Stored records
----------------------------------------

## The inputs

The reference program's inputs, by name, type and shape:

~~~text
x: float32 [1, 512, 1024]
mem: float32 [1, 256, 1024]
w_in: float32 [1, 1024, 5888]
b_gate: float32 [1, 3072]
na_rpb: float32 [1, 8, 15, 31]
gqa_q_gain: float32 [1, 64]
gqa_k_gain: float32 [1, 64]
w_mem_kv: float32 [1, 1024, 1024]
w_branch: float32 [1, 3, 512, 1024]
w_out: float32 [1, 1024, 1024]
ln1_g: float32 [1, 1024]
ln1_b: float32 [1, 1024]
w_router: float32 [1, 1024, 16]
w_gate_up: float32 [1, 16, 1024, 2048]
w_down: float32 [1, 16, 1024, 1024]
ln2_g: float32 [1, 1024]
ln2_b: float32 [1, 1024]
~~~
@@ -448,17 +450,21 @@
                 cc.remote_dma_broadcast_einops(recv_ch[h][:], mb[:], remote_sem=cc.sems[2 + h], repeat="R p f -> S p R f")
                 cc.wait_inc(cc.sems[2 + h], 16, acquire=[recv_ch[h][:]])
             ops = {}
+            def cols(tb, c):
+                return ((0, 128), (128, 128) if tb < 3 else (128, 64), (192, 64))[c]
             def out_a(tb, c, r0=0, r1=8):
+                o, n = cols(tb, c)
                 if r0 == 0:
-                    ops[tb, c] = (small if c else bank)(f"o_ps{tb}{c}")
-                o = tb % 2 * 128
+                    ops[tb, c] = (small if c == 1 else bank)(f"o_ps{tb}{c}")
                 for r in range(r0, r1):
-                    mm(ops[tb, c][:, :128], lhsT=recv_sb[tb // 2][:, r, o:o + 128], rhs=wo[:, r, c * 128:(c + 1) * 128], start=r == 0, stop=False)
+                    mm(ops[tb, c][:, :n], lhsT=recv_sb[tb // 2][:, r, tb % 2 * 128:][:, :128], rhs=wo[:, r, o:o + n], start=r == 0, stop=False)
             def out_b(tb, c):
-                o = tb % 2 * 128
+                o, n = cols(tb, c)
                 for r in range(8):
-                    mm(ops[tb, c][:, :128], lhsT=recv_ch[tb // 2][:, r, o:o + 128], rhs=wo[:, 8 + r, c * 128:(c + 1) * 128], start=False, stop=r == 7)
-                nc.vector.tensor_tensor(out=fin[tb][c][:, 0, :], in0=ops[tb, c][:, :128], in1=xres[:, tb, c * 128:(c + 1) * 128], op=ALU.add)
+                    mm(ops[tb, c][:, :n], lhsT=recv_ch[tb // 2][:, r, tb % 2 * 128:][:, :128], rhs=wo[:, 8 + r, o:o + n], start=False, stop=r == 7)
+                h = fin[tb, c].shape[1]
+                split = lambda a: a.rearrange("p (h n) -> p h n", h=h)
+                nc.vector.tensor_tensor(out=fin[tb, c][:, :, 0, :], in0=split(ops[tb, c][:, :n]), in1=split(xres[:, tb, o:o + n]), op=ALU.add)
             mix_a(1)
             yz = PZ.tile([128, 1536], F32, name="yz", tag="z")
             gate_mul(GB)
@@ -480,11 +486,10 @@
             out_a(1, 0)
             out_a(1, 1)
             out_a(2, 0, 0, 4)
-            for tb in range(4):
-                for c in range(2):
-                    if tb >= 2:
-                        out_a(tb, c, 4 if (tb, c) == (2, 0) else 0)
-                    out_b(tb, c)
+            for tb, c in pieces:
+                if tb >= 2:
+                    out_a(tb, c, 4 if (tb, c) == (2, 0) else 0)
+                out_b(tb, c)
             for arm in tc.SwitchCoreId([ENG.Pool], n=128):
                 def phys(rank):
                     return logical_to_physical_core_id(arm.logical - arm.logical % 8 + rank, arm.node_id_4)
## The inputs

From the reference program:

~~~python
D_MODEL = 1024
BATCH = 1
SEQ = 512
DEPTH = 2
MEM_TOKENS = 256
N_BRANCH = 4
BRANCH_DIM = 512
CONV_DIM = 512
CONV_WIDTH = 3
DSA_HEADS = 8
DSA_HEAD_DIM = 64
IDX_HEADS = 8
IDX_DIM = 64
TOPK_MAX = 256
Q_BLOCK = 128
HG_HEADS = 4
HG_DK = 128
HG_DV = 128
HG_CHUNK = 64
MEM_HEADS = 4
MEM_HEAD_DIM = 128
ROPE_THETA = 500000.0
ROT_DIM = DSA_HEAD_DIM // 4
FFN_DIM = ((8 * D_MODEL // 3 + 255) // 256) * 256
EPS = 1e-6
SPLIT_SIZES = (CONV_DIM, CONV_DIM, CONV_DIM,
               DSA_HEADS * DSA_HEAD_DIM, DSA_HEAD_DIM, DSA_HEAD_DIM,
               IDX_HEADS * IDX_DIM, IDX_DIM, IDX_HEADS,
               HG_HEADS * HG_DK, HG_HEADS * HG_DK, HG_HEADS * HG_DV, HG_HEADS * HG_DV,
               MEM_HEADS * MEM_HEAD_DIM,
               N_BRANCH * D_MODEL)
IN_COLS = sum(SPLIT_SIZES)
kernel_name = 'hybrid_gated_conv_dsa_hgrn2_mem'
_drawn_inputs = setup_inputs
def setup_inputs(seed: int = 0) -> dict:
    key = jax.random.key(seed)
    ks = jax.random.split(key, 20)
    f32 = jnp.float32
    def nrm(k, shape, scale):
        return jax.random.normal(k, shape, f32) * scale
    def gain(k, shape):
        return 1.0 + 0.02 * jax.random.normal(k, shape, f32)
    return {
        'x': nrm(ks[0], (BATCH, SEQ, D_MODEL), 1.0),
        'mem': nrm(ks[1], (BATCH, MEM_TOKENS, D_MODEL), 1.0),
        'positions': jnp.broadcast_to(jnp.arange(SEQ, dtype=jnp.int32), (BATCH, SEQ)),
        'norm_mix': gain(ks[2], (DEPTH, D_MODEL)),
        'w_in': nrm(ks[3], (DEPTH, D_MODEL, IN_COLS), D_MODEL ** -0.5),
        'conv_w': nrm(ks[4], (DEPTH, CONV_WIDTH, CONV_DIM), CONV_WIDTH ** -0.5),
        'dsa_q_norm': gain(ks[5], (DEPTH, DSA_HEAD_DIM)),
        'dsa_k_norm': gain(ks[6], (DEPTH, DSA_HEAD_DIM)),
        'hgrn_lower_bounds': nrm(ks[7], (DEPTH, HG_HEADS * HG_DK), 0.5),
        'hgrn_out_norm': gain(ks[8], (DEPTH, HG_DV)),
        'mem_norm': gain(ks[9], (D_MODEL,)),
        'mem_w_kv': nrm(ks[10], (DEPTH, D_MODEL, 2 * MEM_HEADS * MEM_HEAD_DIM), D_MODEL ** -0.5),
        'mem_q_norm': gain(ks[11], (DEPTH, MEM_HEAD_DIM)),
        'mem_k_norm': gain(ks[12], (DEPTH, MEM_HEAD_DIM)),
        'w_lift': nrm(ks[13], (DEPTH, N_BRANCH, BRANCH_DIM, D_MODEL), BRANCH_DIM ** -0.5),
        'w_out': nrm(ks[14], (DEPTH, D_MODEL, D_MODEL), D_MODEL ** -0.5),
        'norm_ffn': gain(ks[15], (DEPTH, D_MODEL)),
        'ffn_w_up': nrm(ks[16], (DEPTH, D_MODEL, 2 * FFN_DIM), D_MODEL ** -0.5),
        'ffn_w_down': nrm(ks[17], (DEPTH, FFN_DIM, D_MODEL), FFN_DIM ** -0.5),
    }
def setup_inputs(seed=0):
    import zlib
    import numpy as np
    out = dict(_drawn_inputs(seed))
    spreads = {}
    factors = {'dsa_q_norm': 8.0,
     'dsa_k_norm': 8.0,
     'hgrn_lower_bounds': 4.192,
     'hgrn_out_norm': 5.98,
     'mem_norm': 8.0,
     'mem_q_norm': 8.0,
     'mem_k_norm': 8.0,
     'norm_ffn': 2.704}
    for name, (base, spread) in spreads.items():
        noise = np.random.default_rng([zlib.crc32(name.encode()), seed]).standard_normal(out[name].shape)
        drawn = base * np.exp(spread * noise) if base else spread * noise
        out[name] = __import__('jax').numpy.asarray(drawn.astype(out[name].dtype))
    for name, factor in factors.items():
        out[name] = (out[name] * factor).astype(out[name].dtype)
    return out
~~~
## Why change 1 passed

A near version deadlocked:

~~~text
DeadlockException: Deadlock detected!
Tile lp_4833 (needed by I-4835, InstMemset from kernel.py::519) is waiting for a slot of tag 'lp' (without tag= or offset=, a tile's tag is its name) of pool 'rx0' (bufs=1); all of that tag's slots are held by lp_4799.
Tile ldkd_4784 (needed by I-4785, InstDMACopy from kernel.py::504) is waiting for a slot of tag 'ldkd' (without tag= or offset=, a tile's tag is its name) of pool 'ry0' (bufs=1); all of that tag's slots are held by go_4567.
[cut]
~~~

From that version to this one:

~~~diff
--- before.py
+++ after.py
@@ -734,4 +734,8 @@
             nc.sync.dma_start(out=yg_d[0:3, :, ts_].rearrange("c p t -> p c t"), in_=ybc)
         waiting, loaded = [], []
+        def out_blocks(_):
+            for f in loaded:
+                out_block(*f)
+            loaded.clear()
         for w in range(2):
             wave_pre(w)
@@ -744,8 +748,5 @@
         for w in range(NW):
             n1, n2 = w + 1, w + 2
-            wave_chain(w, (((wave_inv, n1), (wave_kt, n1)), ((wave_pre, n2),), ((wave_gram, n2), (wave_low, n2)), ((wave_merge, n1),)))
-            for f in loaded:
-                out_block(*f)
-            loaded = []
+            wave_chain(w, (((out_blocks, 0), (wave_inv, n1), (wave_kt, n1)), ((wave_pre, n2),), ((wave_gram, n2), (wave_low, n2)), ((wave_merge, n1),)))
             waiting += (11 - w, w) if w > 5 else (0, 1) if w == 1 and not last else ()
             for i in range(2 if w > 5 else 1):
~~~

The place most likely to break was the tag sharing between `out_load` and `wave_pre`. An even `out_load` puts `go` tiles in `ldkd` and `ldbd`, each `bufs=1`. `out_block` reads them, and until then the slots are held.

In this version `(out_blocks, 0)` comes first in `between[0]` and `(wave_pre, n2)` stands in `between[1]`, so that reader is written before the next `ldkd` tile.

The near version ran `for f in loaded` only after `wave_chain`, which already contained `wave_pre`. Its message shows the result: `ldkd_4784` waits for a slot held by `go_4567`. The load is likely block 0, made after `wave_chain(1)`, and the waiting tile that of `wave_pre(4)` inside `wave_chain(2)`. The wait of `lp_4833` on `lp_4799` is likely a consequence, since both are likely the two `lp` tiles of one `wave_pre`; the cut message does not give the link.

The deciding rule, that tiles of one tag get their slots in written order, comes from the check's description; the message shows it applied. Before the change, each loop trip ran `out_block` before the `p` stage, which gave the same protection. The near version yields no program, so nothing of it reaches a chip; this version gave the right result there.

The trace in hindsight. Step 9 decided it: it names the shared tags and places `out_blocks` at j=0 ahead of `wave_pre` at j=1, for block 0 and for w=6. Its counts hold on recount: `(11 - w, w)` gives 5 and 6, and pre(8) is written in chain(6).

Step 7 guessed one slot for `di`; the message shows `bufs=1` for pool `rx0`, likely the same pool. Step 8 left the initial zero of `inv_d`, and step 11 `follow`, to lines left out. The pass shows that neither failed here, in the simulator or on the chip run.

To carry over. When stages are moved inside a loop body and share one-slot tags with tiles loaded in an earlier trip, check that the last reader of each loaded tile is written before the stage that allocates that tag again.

----------------------------------------

▸ **AIM OF THE TASK**: From the data above, copy every line where "dict" appears.

▸ **SOLUTION**:
def setup_inputs(seed: int = 0) -> dict:
    out = dict(_drawn_inputs(seed))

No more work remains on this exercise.